_WORK INSTRUCTIONS_
Start at the line in the entries below that contains "m_inter = b + m[..., None]", stop at the line that contains "den = jnp.sum(A, axis=-1)", and output exactly the lines in that span, both ends included.

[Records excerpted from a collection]

•••••

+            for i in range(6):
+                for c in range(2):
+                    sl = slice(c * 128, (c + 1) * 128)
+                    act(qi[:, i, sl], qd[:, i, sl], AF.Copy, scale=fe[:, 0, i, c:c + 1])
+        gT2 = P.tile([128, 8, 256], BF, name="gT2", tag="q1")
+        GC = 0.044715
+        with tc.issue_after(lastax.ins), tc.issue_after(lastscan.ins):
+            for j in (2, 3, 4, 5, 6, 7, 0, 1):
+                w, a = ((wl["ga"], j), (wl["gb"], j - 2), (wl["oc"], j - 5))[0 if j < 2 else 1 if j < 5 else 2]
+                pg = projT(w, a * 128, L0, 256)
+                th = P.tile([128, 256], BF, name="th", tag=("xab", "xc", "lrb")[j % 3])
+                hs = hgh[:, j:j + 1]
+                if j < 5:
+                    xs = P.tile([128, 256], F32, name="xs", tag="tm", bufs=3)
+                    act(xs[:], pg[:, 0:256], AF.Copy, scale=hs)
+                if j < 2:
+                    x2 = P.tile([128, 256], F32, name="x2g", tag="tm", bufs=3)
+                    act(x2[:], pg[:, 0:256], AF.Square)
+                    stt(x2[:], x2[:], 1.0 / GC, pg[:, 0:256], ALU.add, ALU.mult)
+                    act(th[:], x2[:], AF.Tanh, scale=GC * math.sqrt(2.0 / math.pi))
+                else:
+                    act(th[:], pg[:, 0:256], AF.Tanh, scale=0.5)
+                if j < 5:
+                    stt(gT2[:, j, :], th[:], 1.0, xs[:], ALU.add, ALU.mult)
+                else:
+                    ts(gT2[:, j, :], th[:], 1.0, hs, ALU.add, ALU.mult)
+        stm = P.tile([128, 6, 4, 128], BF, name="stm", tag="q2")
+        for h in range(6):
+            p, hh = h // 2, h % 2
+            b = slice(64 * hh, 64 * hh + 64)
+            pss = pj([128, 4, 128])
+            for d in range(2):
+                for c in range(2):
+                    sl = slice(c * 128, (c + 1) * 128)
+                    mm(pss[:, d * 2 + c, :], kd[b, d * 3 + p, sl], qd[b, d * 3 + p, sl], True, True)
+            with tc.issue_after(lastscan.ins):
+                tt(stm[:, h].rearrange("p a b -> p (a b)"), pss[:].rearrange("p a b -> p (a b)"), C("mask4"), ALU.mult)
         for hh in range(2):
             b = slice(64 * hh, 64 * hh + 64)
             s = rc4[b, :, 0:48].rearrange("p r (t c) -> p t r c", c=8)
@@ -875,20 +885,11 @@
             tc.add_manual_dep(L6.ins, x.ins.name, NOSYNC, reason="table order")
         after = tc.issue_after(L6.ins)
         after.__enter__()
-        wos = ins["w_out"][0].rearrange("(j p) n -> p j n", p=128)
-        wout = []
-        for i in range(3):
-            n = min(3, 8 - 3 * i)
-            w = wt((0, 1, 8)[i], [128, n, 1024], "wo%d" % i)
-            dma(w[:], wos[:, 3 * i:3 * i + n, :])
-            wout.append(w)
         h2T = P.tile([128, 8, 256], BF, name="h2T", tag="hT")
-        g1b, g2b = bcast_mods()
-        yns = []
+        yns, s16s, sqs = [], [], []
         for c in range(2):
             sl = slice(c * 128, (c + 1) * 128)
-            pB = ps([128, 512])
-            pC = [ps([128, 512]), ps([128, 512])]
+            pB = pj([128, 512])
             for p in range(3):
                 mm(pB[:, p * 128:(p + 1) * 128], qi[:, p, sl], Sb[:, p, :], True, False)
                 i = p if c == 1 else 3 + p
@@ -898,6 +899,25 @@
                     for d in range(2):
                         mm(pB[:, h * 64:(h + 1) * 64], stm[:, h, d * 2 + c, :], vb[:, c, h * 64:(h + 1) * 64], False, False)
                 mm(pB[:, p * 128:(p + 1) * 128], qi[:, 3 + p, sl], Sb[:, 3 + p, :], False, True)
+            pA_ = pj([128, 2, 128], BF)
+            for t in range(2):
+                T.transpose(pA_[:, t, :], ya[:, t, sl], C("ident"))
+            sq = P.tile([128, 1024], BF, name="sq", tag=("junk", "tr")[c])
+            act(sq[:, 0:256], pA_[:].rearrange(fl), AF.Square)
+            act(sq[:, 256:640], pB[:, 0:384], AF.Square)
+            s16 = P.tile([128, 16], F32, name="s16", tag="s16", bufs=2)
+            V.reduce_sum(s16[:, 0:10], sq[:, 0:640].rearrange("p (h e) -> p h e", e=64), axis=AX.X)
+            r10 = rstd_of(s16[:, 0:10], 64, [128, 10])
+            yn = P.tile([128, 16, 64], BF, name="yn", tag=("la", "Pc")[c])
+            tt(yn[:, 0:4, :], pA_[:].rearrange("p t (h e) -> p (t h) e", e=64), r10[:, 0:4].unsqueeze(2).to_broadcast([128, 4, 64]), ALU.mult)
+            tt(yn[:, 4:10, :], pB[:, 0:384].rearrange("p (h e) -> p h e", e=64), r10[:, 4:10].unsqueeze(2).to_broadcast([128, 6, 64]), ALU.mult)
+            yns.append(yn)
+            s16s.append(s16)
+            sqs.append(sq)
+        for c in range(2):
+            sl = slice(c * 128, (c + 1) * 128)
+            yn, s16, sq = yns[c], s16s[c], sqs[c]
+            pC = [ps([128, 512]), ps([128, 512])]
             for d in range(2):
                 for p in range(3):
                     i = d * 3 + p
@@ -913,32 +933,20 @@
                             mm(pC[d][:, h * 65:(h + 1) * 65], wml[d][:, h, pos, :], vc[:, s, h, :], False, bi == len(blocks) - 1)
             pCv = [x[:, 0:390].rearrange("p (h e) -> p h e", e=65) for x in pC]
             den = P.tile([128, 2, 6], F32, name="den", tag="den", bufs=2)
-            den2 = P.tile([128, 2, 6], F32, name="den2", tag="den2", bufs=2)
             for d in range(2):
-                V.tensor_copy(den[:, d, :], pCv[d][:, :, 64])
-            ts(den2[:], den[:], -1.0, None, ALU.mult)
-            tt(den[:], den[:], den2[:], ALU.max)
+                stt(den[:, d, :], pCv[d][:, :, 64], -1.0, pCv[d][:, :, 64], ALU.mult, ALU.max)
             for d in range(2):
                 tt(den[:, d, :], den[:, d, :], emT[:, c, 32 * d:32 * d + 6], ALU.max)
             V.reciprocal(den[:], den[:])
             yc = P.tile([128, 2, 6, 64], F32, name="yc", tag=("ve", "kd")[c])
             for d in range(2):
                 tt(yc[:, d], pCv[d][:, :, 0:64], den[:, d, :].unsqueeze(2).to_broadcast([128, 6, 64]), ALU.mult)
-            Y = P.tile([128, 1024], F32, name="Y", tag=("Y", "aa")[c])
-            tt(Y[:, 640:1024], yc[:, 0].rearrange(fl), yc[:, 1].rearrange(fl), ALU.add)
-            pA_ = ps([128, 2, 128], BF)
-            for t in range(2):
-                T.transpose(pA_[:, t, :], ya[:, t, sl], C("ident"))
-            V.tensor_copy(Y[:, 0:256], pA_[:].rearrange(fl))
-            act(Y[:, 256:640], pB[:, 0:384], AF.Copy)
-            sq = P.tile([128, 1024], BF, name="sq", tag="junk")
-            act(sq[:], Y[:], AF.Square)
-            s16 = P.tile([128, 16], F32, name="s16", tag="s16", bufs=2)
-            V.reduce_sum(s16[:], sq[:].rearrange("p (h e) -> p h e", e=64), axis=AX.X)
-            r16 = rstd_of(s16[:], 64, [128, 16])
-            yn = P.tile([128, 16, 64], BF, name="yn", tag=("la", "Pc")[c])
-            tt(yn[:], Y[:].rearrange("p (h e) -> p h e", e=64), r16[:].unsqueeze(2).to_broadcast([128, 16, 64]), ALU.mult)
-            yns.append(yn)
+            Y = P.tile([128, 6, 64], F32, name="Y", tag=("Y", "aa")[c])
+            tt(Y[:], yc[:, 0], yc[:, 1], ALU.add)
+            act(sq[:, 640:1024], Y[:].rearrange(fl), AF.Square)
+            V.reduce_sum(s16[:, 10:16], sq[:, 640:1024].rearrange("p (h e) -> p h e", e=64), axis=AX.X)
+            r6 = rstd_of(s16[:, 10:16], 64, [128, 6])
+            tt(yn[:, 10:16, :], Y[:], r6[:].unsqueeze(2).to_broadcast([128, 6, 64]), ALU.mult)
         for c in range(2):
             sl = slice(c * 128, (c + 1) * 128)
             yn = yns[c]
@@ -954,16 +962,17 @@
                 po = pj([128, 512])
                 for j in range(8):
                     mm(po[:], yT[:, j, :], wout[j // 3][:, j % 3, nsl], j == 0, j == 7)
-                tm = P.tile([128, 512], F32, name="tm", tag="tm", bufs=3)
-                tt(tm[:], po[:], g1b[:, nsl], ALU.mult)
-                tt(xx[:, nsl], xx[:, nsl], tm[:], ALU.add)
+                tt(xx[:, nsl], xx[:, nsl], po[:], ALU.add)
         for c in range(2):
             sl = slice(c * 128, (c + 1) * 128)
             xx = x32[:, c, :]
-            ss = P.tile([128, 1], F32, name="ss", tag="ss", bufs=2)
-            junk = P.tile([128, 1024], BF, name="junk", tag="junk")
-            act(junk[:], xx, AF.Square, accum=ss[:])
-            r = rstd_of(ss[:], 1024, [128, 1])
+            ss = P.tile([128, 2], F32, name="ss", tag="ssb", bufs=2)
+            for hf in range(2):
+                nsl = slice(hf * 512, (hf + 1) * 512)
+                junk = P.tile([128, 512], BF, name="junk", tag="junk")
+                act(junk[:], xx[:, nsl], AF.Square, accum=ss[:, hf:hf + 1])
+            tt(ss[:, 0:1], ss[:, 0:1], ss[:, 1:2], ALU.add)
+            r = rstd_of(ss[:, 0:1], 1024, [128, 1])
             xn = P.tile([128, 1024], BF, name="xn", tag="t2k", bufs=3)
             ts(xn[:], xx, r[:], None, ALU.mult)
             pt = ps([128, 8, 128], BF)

•••••

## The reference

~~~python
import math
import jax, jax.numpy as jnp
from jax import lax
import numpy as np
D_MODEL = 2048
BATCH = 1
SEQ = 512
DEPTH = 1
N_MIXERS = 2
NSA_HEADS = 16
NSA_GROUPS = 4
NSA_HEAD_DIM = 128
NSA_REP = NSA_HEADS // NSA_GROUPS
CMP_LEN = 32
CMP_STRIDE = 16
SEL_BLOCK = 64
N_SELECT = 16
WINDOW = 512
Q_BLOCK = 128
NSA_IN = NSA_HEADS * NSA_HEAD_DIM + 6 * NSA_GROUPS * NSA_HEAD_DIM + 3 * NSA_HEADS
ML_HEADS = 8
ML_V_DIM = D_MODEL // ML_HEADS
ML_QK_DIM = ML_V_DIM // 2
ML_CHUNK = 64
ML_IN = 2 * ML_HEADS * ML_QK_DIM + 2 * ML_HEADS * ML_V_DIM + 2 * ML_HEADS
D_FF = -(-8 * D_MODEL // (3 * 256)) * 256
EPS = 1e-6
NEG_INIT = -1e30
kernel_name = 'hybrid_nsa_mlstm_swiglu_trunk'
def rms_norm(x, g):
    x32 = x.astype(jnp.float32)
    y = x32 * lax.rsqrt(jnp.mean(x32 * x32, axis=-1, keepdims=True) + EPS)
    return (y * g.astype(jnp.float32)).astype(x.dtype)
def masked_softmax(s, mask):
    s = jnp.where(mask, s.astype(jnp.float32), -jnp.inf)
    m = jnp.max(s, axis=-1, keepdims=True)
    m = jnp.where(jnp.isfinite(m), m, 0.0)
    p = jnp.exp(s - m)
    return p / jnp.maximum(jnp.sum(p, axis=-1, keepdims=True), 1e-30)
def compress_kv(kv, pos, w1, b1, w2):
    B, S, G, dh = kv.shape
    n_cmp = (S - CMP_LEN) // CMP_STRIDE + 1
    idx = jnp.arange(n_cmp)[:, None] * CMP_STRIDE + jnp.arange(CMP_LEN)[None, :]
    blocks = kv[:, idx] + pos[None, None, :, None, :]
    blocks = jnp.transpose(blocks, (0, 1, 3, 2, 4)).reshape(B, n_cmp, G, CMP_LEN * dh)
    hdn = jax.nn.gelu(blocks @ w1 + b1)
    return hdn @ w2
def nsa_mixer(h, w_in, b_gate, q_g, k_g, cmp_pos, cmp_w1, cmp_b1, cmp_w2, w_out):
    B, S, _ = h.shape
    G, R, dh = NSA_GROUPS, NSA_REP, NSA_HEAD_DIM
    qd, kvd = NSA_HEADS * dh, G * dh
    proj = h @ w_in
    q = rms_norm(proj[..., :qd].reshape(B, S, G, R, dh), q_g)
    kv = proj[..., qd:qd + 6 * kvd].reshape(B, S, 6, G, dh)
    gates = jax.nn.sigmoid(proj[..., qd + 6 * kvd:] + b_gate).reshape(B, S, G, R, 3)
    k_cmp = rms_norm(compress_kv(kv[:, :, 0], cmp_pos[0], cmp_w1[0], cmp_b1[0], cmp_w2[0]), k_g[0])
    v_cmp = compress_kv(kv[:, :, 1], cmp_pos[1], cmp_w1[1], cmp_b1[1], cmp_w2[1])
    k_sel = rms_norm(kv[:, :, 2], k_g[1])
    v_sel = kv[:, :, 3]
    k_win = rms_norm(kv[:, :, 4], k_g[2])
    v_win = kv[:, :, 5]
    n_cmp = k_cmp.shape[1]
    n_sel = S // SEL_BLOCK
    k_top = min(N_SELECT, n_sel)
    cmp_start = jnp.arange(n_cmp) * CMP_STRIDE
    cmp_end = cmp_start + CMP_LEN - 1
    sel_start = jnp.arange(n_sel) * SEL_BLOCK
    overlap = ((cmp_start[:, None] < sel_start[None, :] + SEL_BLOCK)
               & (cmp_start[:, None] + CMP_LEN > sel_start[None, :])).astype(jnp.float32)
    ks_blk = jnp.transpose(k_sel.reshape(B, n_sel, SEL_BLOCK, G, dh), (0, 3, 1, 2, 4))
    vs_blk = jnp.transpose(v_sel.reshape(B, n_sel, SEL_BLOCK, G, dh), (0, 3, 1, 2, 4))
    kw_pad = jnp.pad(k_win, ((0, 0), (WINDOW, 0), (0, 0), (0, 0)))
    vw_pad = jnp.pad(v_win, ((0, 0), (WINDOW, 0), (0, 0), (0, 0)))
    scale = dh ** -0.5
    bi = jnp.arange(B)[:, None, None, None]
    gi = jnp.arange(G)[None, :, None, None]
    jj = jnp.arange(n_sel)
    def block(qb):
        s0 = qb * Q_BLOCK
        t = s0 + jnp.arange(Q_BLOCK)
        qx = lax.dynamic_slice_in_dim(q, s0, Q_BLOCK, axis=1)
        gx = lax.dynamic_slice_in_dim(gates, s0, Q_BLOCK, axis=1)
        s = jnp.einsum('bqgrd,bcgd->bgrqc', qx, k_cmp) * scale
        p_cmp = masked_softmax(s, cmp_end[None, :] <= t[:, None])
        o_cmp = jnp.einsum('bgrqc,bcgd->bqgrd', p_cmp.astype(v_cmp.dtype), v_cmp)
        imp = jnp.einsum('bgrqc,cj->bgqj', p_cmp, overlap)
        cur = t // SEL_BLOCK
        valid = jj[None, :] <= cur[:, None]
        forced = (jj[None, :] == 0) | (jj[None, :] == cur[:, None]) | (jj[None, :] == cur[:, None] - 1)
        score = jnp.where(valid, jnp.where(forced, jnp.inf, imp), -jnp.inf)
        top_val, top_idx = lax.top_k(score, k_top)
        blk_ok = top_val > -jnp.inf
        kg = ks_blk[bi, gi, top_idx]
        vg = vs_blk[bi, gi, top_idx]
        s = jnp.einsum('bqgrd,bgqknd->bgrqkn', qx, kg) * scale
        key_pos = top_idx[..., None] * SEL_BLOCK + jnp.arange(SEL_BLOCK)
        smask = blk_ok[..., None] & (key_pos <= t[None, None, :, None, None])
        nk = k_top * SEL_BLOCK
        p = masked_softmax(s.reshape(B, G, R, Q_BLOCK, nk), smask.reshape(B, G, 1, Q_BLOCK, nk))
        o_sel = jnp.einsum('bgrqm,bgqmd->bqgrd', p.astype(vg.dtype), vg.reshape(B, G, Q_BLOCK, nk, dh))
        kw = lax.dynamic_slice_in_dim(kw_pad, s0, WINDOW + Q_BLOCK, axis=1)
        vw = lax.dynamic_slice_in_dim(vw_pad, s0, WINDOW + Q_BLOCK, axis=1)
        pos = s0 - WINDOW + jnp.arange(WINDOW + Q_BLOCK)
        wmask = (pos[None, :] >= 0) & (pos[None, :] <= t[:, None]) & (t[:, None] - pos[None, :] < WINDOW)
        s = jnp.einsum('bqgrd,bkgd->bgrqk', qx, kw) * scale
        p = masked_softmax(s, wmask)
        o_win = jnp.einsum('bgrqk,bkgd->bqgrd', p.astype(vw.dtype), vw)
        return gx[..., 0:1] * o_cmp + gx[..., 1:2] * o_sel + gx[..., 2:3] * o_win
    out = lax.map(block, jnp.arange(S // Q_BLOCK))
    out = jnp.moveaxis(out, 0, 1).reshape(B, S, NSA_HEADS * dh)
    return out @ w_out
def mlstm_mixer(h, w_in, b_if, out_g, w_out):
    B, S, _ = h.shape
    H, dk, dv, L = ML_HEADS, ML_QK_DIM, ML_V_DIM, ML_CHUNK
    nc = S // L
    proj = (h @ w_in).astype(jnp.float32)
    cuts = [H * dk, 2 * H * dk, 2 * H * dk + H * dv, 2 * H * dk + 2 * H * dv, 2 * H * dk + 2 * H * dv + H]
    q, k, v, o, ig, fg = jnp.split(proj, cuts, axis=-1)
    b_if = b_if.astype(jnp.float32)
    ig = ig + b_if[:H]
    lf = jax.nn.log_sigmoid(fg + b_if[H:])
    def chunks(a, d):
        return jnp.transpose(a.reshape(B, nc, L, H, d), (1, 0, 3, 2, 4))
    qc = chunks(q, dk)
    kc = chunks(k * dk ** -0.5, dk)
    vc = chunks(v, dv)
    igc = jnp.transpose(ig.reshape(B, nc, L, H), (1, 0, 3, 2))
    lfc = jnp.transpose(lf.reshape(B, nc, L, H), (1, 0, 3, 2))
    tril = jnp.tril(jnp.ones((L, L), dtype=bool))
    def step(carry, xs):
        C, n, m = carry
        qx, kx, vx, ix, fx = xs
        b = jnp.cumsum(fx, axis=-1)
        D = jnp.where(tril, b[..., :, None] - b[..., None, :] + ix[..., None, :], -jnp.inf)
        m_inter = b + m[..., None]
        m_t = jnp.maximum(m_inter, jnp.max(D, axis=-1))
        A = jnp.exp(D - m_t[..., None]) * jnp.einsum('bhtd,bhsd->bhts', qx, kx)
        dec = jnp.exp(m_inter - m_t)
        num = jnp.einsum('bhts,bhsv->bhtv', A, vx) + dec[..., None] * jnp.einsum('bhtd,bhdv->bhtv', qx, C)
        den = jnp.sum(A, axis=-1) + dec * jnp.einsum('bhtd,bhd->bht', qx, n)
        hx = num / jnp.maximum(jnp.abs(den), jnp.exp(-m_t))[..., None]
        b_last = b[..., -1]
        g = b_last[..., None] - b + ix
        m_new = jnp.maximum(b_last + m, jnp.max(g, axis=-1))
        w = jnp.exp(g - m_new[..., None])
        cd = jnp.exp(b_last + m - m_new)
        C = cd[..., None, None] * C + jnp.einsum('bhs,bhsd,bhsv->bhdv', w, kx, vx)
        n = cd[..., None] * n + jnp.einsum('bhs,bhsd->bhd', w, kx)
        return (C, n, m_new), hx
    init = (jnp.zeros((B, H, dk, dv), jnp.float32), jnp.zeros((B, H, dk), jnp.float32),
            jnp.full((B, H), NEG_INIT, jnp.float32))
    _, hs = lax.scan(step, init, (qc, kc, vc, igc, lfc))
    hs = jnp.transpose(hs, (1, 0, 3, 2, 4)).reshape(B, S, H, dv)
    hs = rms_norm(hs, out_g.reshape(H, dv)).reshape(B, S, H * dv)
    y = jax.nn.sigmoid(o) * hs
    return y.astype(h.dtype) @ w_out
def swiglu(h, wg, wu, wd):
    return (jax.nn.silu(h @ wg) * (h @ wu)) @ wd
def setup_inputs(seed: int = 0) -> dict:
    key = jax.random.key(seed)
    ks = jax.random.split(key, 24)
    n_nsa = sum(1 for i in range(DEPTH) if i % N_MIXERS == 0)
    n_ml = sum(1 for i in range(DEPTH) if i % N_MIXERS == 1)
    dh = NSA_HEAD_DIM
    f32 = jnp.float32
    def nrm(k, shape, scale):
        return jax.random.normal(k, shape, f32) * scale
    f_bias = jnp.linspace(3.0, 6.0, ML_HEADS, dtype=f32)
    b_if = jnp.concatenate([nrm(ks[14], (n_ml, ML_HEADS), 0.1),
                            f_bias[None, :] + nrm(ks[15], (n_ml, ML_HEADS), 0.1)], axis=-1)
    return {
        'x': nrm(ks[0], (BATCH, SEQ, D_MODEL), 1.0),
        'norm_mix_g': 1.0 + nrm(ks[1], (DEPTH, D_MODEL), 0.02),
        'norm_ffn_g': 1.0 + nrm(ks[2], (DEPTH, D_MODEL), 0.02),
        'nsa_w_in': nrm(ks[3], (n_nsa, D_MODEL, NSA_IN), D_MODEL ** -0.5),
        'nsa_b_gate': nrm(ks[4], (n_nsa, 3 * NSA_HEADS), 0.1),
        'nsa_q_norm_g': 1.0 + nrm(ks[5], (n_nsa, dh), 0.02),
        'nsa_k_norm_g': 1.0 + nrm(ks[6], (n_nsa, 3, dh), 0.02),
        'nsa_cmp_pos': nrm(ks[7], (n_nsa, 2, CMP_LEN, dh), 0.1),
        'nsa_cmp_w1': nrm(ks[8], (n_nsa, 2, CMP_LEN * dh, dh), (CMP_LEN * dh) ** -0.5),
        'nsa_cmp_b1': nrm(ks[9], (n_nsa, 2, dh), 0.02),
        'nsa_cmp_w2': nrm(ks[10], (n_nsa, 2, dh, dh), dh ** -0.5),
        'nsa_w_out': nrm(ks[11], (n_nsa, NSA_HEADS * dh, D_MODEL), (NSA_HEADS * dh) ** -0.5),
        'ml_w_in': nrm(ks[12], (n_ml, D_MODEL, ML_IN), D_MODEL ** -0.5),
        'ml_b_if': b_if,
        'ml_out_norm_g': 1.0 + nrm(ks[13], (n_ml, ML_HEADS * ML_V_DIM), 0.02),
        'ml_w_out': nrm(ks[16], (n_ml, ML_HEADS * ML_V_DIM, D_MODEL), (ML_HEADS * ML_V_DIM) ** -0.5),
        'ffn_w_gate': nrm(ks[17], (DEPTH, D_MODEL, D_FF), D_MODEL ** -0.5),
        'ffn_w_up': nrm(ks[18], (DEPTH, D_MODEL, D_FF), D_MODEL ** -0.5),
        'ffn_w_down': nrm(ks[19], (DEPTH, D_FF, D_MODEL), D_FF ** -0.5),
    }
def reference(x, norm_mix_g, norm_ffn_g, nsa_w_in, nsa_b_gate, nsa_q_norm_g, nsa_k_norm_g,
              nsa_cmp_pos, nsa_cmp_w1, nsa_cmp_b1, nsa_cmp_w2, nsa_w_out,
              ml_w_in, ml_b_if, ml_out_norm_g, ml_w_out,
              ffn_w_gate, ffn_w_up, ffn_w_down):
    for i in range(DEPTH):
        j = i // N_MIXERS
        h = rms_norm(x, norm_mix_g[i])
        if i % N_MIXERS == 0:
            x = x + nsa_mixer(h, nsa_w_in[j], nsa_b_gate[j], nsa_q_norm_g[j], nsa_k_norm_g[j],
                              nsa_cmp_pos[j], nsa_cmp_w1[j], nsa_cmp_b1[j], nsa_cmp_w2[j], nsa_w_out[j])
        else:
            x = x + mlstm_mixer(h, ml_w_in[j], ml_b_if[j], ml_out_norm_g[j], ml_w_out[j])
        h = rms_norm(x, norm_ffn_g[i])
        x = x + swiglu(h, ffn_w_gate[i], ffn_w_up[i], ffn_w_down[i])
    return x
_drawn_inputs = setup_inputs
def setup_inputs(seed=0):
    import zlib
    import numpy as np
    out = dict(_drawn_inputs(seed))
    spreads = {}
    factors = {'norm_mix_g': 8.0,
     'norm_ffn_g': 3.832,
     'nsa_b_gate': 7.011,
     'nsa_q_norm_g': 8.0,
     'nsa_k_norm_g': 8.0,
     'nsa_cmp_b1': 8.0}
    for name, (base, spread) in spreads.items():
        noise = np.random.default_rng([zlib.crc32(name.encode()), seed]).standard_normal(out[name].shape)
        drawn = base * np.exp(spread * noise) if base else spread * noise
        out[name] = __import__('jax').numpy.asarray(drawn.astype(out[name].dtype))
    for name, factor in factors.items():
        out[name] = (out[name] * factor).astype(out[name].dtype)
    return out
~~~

•••••

_WRITTEN ANSWER_
        m_inter = b + m[..., None]
        m_t = jnp.maximum(m_inter, jnp.max(D, axis=-1))
        A = jnp.exp(D - m_t[..., None]) * jnp.einsum('bhtd,bhsd->bhts', qx, kx)
        dec = jnp.exp(m_inter - m_t)
        num = jnp.einsum('bhts,bhsv->bhtv', A, vx) + dec[..., None] * jnp.einsum('bhtd,bhdv->bhtv', qx, C)
        den = jnp.sum(A, axis=-1) + dec * jnp.einsum('bhtd,bhd->bht', qx, n)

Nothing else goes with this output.